(Source data)
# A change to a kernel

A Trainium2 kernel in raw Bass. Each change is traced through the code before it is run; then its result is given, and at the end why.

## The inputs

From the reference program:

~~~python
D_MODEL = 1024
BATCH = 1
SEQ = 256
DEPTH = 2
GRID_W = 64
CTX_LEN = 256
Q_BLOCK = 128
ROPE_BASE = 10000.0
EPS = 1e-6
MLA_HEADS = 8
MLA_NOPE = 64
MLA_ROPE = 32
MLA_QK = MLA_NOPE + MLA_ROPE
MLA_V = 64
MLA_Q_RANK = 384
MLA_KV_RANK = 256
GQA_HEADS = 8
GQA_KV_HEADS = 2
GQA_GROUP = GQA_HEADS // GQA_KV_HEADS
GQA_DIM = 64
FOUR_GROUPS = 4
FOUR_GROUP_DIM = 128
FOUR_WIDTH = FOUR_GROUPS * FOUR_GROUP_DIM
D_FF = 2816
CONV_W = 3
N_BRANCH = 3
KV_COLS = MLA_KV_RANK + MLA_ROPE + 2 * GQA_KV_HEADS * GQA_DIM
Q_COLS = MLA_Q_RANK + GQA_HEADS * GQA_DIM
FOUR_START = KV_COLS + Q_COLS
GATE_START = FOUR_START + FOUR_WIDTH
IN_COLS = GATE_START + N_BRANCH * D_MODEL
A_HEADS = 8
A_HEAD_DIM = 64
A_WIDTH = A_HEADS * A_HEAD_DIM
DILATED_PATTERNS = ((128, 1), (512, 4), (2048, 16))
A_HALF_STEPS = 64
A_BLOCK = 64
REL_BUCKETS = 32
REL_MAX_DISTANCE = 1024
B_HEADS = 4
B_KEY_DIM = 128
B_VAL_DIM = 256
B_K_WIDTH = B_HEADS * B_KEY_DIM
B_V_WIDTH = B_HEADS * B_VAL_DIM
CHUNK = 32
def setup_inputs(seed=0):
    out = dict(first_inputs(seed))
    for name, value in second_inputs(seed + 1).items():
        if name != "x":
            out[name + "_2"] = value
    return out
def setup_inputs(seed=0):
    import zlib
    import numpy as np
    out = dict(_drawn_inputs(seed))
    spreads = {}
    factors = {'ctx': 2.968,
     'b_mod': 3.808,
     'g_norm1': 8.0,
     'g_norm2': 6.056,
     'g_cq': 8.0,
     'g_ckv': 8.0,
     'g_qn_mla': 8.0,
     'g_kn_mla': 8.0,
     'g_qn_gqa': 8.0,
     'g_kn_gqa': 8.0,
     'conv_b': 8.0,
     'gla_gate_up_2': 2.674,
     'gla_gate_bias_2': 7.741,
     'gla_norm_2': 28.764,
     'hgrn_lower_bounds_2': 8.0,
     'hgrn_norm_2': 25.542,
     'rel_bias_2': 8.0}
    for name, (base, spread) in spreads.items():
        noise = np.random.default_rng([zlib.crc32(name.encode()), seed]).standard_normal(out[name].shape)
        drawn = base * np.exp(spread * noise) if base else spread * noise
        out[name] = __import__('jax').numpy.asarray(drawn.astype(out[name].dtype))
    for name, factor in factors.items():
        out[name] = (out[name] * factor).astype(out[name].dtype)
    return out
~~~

## [Task item]
Write out all the records above again, exactly as they stand.

## [Exercise result]
# A change to a kernel

A Trainium2 kernel in raw Bass. Each change is traced through the code before it is run; then its result is given, and at the end why.

## The inputs

From the reference program:

~~~python
D_MODEL = 1024
BATCH = 1
SEQ = 256
DEPTH = 2
GRID_W = 64
CTX_LEN = 256
Q_BLOCK = 128
ROPE_BASE = 10000.0
EPS = 1e-6
MLA_HEADS = 8
MLA_NOPE = 64
MLA_ROPE = 32
MLA_QK = MLA_NOPE + MLA_ROPE
MLA_V = 64
MLA_Q_RANK = 384
MLA_KV_RANK = 256
GQA_HEADS = 8
GQA_KV_HEADS = 2
GQA_GROUP = GQA_HEADS // GQA_KV_HEADS
GQA_DIM = 64
FOUR_GROUPS = 4
FOUR_GROUP_DIM = 128
FOUR_WIDTH = FOUR_GROUPS * FOUR_GROUP_DIM
D_FF = 2816
CONV_W = 3
N_BRANCH = 3
KV_COLS = MLA_KV_RANK + MLA_ROPE + 2 * GQA_KV_HEADS * GQA_DIM
Q_COLS = MLA_Q_RANK + GQA_HEADS * GQA_DIM
FOUR_START = KV_COLS + Q_COLS
GATE_START = FOUR_START + FOUR_WIDTH
IN_COLS = GATE_START + N_BRANCH * D_MODEL
A_HEADS = 8
A_HEAD_DIM = 64
A_WIDTH = A_HEADS * A_HEAD_DIM
DILATED_PATTERNS = ((128, 1), (512, 4), (2048, 16))
A_HALF_STEPS = 64
A_BLOCK = 64
REL_BUCKETS = 32
REL_MAX_DISTANCE = 1024
B_HEADS = 4
B_KEY_DIM = 128
B_VAL_DIM = 256
B_K_WIDTH = B_HEADS * B_KEY_DIM
B_V_WIDTH = B_HEADS * B_VAL_DIM
CHUNK = 32
def setup_inputs(seed=0):
    out = dict(first_inputs(seed))
    for name, value in second_inputs(seed + 1).items():
        if name != "x":
            out[name + "_2"] = value
    return out
def setup_inputs(seed=0):
    import zlib
    import numpy as np
    out = dict(_drawn_inputs(seed))
    spreads = {}
    factors = {'ctx': 2.968,
     'b_mod': 3.808,
     'g_norm1': 8.0,
     'g_norm2': 6.056,
     'g_cq': 8.0,
     'g_ckv': 8.0,
     'g_qn_mla': 8.0,
     'g_kn_mla': 8.0,
     'g_qn_gqa': 8.0,
     'g_kn_gqa': 8.0,
     'conv_b': 8.0,
     'gla_gate_up_2': 2.674,
     'gla_gate_bias_2': 7.741,
     'gla_norm_2': 28.764,
     'hgrn_lower_bounds_2': 8.0,
     'hgrn_norm_2': 25.542,
     'rel_bias_2': 8.0}
    for name, (base, spread) in spreads.items():
        noise = np.random.default_rng([zlib.crc32(name.encode()), seed]).standard_normal(out[name].shape)
        drawn = base * np.exp(spread * noise) if base else spread * noise
        out[name] = __import__('jax').numpy.asarray(drawn.astype(out[name].dtype))
    for name, factor in factors.items():
        out[name] = (out[name] * factor).astype(out[name].dtype)
    return out
~~~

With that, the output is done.